# Material for this exercise:
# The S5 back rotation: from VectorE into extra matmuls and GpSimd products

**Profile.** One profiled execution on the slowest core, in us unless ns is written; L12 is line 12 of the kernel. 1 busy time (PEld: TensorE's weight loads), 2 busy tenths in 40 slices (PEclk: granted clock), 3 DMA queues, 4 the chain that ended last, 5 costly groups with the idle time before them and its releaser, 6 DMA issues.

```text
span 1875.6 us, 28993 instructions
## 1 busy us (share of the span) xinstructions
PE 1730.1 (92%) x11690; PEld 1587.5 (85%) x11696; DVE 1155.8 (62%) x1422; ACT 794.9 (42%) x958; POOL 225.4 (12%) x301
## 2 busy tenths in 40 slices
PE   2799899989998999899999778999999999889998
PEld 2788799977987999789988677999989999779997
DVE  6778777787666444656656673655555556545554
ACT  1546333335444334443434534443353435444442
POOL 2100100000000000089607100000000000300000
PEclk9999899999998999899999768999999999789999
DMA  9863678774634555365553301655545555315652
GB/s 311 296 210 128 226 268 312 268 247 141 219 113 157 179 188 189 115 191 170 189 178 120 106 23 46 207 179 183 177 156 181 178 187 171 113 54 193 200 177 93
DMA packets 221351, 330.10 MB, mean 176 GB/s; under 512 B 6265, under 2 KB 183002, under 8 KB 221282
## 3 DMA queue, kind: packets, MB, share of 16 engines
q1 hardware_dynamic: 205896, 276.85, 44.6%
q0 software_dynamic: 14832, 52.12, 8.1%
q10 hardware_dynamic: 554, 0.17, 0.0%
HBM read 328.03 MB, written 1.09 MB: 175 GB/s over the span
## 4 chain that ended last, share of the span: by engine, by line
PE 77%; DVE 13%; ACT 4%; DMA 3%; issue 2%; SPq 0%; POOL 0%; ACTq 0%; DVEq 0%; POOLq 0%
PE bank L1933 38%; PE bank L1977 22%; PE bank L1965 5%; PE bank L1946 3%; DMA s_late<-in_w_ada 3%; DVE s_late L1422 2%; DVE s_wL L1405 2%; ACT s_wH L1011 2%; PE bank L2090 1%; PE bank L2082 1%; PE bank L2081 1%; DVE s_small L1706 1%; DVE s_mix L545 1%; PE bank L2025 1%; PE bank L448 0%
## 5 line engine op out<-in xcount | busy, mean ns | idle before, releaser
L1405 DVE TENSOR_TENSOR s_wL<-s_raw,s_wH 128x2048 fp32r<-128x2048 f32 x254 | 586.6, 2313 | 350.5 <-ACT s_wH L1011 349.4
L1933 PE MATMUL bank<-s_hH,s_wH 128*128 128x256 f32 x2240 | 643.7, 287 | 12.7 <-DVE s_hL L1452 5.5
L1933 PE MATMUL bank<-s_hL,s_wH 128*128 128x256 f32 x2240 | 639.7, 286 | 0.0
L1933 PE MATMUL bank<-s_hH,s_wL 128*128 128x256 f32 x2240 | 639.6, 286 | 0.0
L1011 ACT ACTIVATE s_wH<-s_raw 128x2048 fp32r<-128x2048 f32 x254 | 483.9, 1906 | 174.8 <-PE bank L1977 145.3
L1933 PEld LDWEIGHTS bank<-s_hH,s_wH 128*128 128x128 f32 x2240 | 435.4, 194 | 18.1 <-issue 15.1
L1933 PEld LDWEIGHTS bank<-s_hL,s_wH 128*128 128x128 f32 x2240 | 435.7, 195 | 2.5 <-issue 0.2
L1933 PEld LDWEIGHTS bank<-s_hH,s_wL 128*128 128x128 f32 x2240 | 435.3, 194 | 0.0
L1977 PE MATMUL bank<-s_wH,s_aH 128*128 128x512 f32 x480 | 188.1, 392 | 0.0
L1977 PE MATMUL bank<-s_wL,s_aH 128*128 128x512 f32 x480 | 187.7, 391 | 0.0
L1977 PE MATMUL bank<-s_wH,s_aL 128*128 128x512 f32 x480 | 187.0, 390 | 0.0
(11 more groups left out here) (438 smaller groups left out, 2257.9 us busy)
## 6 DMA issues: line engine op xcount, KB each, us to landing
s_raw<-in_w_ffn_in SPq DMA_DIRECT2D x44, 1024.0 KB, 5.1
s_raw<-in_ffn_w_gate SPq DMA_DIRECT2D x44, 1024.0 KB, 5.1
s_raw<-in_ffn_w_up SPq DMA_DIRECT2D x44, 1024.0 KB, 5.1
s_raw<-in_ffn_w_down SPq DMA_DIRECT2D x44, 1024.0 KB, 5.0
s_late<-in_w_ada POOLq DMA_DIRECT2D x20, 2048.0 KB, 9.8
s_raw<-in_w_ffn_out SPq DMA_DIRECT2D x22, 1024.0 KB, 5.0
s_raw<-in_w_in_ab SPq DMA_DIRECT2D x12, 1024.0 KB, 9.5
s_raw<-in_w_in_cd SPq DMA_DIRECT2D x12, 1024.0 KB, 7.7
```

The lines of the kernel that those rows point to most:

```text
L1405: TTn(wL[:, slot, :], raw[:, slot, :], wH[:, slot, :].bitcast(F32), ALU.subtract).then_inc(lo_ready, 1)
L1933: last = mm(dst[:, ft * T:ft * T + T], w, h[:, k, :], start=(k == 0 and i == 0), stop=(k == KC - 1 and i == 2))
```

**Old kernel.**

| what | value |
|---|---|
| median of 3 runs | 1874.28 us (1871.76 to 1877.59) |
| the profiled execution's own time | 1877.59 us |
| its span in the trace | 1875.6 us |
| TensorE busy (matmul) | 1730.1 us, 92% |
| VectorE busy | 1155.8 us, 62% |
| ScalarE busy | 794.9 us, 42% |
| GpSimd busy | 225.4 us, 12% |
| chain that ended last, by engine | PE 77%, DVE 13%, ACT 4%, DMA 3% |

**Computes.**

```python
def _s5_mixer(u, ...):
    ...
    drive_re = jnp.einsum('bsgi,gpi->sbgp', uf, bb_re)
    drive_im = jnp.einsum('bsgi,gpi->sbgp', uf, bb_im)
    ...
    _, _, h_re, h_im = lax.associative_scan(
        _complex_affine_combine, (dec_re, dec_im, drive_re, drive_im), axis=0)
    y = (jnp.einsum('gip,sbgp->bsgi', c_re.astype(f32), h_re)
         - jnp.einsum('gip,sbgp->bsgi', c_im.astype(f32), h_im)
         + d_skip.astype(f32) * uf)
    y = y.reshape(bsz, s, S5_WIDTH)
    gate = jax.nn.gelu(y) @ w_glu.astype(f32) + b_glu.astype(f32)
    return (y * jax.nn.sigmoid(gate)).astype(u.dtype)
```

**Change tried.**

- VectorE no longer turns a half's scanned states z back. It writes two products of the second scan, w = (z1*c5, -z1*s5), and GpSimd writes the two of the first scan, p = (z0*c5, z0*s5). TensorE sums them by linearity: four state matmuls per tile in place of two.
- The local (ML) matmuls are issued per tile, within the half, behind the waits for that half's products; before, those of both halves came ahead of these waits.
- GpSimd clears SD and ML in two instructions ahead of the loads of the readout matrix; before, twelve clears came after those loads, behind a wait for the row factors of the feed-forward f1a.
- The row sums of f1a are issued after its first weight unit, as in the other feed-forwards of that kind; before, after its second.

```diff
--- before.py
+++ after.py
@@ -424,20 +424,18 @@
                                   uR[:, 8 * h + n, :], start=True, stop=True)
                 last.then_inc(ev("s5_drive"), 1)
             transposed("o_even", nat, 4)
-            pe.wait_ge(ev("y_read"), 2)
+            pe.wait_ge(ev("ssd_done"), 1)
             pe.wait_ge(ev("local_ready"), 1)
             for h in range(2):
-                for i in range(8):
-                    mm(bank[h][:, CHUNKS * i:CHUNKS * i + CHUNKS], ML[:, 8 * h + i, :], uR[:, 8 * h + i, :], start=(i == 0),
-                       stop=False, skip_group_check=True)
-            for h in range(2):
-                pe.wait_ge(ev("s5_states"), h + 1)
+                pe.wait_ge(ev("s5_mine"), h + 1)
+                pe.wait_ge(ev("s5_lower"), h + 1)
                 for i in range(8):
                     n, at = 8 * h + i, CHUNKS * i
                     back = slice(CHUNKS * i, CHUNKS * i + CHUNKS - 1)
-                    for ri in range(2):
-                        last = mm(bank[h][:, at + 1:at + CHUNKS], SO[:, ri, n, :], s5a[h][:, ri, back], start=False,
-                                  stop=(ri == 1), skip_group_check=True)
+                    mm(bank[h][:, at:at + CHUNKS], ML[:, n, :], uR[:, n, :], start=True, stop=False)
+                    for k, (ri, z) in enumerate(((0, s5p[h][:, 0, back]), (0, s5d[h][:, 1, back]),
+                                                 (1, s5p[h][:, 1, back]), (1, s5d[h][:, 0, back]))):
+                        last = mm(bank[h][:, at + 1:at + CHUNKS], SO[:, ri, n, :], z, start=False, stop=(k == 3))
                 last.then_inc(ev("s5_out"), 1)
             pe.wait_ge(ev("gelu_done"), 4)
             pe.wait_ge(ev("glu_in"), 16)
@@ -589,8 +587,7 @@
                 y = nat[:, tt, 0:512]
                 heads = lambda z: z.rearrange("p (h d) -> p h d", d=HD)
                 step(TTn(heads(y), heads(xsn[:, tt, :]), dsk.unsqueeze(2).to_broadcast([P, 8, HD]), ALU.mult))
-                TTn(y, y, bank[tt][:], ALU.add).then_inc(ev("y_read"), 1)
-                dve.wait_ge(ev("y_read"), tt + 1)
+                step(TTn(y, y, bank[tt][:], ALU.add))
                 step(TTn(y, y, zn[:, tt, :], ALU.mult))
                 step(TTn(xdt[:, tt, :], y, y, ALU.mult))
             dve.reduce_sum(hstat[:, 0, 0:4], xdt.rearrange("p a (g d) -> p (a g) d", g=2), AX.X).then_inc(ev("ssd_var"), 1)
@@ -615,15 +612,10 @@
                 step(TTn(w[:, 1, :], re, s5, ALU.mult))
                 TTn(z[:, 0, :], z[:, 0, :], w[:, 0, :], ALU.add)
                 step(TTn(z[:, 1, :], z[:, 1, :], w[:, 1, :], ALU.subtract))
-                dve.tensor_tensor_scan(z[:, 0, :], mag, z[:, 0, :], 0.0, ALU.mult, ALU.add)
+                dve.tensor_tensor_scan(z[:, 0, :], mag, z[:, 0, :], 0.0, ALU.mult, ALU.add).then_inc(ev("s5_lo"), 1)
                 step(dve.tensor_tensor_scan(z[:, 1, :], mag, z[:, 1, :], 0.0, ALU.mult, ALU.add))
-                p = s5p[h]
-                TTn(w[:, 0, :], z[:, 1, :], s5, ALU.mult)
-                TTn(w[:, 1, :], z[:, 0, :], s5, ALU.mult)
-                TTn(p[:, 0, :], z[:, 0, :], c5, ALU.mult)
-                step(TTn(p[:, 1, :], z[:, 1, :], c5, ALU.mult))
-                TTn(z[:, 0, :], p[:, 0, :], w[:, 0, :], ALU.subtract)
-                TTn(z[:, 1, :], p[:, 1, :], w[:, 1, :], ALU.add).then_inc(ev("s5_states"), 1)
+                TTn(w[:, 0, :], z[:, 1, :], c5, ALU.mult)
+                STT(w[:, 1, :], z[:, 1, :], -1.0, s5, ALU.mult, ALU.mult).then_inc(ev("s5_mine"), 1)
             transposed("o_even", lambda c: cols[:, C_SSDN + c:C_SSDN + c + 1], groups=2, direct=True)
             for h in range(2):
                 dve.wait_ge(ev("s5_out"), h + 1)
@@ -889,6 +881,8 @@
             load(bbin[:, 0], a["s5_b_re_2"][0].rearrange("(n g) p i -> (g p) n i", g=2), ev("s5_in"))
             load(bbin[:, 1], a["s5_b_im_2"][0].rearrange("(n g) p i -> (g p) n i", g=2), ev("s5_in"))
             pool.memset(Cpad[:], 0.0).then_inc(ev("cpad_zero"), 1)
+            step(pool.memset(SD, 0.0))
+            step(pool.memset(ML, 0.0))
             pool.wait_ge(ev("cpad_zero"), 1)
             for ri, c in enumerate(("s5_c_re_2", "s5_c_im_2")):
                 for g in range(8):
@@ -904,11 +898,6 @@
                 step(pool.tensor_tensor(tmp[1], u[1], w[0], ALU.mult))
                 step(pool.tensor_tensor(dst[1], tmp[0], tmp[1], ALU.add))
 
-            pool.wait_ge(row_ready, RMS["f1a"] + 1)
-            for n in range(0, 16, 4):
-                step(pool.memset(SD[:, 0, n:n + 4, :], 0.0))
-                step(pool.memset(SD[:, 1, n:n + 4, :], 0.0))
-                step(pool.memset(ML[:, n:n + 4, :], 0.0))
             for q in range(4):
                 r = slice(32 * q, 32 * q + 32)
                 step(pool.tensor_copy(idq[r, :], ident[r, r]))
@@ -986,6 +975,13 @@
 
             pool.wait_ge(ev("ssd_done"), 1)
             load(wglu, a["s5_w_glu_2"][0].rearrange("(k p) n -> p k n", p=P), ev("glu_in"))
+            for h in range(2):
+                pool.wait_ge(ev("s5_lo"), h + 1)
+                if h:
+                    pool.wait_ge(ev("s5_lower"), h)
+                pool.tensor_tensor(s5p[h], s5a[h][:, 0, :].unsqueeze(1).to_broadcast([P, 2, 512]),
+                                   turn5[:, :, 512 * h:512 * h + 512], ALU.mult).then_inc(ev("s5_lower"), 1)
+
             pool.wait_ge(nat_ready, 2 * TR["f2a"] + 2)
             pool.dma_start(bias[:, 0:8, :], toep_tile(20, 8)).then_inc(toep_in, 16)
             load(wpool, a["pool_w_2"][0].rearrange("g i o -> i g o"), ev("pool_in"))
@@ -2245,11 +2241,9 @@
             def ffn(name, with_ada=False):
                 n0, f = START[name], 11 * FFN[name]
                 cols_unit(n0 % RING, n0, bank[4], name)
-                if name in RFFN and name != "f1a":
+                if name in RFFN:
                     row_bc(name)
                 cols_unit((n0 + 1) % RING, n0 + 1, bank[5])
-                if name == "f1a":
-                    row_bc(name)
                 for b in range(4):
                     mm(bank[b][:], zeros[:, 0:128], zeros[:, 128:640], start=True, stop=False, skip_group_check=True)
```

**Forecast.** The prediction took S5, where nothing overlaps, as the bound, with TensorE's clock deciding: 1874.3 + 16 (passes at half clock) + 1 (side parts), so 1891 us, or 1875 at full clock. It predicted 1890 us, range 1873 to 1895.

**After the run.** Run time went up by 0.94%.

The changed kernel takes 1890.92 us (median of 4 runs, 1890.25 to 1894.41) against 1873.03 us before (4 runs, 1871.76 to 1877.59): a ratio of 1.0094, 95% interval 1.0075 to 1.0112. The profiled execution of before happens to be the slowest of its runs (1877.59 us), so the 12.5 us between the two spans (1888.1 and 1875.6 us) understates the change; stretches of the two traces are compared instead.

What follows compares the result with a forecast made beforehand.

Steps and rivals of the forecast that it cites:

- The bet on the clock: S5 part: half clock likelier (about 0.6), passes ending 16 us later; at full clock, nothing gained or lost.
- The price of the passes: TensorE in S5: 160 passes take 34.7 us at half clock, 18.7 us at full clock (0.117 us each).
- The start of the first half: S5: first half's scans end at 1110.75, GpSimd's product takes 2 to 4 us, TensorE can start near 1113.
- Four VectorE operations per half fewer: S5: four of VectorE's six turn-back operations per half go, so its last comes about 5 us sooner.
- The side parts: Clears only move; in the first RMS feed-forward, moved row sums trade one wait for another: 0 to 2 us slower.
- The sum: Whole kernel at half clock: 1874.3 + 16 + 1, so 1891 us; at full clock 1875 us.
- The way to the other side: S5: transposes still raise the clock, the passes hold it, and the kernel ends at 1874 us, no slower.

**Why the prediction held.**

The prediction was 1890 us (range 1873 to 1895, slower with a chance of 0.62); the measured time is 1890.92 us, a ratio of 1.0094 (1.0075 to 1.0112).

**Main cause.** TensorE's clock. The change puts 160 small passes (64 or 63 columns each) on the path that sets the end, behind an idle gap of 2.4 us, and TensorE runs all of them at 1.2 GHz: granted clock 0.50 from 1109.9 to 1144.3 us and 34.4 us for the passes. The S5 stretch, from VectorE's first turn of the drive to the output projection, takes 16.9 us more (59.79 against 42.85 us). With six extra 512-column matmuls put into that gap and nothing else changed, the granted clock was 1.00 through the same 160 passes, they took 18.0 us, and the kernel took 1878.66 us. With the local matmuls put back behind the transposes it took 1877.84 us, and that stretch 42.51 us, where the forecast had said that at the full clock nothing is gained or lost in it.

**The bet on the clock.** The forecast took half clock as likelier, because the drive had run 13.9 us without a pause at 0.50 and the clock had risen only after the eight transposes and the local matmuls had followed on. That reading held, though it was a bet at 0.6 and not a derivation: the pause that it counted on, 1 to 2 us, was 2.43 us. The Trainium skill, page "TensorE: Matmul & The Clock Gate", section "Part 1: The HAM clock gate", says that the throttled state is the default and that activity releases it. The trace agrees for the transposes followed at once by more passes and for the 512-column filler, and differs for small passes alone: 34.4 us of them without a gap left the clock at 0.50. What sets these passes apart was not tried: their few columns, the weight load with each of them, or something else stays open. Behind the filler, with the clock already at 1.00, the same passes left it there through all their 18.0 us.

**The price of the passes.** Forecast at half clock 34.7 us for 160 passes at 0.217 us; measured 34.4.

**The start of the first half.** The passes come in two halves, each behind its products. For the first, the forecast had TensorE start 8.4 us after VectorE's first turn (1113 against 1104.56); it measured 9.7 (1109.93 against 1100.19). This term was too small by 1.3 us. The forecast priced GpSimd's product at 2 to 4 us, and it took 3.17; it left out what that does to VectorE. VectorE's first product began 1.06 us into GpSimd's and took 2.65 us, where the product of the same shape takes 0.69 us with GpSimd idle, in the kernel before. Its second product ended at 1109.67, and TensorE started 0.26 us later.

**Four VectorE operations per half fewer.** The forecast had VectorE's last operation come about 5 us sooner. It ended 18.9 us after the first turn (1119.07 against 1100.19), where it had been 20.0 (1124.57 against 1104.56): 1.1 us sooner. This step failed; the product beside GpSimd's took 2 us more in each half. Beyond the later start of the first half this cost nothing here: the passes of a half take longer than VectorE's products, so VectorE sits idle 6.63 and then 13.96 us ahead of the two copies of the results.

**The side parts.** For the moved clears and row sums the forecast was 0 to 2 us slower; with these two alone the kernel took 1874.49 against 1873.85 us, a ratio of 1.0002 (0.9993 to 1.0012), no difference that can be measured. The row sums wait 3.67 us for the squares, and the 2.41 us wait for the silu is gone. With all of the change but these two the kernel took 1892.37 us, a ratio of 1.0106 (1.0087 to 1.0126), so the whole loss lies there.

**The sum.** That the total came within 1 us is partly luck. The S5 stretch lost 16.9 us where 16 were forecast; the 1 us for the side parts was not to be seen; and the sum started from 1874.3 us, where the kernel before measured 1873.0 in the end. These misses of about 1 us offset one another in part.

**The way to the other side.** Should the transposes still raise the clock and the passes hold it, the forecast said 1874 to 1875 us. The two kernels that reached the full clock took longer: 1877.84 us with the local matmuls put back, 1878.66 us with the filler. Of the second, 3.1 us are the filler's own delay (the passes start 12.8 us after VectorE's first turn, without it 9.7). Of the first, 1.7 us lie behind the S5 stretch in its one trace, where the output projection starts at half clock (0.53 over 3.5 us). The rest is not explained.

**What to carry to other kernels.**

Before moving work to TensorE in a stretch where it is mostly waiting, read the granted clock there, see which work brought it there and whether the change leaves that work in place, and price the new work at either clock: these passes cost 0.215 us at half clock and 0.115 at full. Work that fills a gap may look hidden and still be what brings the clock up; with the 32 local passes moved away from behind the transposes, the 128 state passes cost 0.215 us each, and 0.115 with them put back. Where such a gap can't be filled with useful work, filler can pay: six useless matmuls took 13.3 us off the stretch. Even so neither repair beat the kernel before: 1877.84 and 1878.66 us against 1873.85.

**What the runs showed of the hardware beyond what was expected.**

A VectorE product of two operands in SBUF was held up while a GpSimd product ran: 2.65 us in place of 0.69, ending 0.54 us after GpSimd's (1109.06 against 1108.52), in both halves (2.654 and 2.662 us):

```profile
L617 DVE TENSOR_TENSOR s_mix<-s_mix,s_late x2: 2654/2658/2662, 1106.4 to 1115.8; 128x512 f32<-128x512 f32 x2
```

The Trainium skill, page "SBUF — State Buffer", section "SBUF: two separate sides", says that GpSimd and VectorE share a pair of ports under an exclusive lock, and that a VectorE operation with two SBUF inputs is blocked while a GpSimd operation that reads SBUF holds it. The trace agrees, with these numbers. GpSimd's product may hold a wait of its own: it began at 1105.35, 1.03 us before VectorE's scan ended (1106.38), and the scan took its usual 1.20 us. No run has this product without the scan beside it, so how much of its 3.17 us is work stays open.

# Exercise requirements:
Say how many lines of the data include the word "median". Respond with the number alone.

# Solution:
2